*** Opening of Data shown ***

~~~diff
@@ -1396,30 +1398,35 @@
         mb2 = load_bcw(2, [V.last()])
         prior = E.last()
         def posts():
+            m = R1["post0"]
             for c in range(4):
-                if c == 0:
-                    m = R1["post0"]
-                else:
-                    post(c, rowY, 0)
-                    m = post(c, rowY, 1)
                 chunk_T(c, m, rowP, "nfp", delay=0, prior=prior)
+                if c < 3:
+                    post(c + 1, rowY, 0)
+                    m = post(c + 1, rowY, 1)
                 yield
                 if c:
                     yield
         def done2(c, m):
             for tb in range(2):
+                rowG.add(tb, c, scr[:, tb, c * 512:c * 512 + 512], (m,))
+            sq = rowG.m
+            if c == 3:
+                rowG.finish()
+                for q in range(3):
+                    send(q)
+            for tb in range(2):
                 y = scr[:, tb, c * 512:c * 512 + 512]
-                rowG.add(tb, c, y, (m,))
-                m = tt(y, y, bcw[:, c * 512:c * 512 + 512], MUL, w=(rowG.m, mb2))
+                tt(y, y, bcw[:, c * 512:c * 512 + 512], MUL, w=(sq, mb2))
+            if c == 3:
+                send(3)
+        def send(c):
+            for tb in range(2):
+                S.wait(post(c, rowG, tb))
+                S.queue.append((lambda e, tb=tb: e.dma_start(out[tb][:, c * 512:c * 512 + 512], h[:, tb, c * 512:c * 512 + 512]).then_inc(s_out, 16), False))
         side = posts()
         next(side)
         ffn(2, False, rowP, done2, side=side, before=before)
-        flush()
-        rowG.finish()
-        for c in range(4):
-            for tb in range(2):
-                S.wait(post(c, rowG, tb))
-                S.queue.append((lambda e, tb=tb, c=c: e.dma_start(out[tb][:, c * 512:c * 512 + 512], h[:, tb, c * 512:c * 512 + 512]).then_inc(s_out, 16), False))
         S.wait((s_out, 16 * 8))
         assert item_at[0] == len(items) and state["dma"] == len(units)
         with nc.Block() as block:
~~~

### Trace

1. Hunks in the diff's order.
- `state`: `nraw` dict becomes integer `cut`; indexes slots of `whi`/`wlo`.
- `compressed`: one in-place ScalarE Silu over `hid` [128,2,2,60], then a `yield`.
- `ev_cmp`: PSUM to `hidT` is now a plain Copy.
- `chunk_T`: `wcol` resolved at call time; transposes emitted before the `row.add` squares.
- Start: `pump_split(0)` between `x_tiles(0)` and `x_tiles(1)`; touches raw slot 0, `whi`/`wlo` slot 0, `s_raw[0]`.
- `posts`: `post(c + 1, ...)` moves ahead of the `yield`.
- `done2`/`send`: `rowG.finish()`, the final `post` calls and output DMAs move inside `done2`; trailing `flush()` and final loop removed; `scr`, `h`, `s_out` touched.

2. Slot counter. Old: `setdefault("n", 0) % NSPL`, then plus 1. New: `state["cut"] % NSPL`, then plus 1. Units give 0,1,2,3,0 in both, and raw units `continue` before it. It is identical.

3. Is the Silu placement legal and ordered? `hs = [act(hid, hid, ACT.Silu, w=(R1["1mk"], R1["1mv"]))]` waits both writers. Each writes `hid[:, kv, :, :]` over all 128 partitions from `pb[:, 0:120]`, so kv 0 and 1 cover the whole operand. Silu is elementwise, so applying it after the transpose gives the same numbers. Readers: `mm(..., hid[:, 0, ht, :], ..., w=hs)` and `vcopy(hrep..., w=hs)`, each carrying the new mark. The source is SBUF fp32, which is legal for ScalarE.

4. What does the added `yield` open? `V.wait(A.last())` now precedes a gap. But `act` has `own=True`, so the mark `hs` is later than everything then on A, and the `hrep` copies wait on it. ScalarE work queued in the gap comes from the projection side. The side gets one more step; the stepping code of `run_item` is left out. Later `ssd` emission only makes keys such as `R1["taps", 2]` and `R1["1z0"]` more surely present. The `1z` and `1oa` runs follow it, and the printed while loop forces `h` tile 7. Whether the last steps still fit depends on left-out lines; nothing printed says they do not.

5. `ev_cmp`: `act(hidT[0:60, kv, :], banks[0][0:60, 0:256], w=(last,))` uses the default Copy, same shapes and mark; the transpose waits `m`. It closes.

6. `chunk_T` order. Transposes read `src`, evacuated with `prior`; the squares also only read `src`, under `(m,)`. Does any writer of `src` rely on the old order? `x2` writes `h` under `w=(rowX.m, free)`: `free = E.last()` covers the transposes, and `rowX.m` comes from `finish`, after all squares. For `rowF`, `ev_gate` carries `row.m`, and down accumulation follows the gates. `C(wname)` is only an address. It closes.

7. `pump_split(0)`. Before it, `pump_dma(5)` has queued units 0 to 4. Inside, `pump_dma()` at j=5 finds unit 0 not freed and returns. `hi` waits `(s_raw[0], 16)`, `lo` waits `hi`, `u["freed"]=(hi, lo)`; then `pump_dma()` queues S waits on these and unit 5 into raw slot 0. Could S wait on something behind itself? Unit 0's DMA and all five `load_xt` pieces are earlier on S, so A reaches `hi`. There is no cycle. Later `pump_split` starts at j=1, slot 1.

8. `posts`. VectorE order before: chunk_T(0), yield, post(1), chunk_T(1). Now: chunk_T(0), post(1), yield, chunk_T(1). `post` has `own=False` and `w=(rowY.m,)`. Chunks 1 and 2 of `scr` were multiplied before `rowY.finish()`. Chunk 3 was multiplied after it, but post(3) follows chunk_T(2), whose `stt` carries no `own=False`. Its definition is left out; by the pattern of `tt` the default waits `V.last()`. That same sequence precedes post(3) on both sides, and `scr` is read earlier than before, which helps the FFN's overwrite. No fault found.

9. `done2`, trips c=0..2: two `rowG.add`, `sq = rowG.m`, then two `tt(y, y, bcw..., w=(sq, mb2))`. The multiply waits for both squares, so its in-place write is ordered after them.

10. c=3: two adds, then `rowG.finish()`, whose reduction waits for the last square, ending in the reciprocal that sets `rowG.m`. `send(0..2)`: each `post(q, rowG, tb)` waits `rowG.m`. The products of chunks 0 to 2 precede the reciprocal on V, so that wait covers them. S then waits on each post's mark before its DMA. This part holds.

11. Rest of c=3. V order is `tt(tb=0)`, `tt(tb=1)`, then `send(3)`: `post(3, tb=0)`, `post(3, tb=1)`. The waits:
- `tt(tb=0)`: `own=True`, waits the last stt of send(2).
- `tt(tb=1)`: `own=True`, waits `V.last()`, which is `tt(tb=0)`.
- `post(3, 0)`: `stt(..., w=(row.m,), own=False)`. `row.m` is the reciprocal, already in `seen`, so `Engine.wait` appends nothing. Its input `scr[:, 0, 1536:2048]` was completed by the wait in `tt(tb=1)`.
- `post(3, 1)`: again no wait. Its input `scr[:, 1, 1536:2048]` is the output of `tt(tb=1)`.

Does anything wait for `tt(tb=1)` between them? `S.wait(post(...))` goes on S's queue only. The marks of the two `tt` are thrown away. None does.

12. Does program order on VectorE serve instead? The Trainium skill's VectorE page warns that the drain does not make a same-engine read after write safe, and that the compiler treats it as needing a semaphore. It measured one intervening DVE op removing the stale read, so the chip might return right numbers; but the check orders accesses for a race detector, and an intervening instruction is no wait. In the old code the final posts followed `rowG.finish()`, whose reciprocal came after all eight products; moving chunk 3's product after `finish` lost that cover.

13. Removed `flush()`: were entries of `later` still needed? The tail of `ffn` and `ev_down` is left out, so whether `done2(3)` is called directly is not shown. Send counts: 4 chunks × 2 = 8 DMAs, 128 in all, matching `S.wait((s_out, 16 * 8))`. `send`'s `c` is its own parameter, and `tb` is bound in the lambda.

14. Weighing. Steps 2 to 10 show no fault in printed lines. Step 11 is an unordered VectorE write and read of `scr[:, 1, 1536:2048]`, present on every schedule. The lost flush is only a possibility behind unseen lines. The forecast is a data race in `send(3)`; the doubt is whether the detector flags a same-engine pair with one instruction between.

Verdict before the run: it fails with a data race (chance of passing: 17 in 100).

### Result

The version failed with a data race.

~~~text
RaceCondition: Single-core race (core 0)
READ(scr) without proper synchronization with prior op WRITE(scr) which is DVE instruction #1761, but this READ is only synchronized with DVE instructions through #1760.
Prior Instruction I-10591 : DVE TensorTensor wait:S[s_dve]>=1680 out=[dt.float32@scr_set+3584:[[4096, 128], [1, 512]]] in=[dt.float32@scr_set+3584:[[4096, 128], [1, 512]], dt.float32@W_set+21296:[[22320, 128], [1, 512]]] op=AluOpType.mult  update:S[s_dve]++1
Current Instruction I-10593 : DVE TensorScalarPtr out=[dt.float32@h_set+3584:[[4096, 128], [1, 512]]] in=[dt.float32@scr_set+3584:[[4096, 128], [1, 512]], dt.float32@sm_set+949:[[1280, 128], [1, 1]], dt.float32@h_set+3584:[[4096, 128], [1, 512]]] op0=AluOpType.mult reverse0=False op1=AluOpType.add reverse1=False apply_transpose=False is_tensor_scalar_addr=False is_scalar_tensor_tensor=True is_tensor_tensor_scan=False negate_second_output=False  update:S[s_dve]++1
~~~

*** Close of Data shown ***

Exercise: Using the data above, extract exactly the lines from the one that holds "2. Slot counter." to the one that holds "4. What does", both ends included, and no others.

Answer to this problem:
2. Slot counter. Old: `setdefault("n", 0) % NSPL`, then plus 1. New: `state["cut"] % NSPL`, then plus 1. Units give 0,1,2,3,0 in both, and raw units `continue` before it. It is identical.

3. Is the Silu placement legal and ordered? `hs = [act(hid, hid, ACT.Silu, w=(R1["1mk"], R1["1mv"]))]` waits both writers. Each writes `hid[:, kv, :, :]` over all 128 partitions from `pb[:, 0:120]`, so kv 0 and 1 cover the whole operand. Silu is elementwise, so applying it after the transpose gives the same numbers. Readers: `mm(..., hid[:, 0, ht, :], ..., w=hs)` and `vcopy(hrep..., w=hs)`, each carrying the new mark. The source is SBUF fp32, which is legal for ScalarE.

4. What does the added `yield` open? `V.wait(A.last())` now precedes a gap. But `act` has `own=True`, so the mark `hs` is later than everything then on A, and the `hrep` copies wait on it. ScalarE work queued in the gap comes from the projection side. The side gets one more step; the stepping code of `run_item` is left out. Later `ssd` emission only makes keys such as `R1["taps", 2]` and `R1["1z0"]` more surely present. The `1z` and `1oa` runs follow it, and the printed while loop forces `h` tile 7. Whether the last steps still fit depends on left-out lines; nothing printed says they do not.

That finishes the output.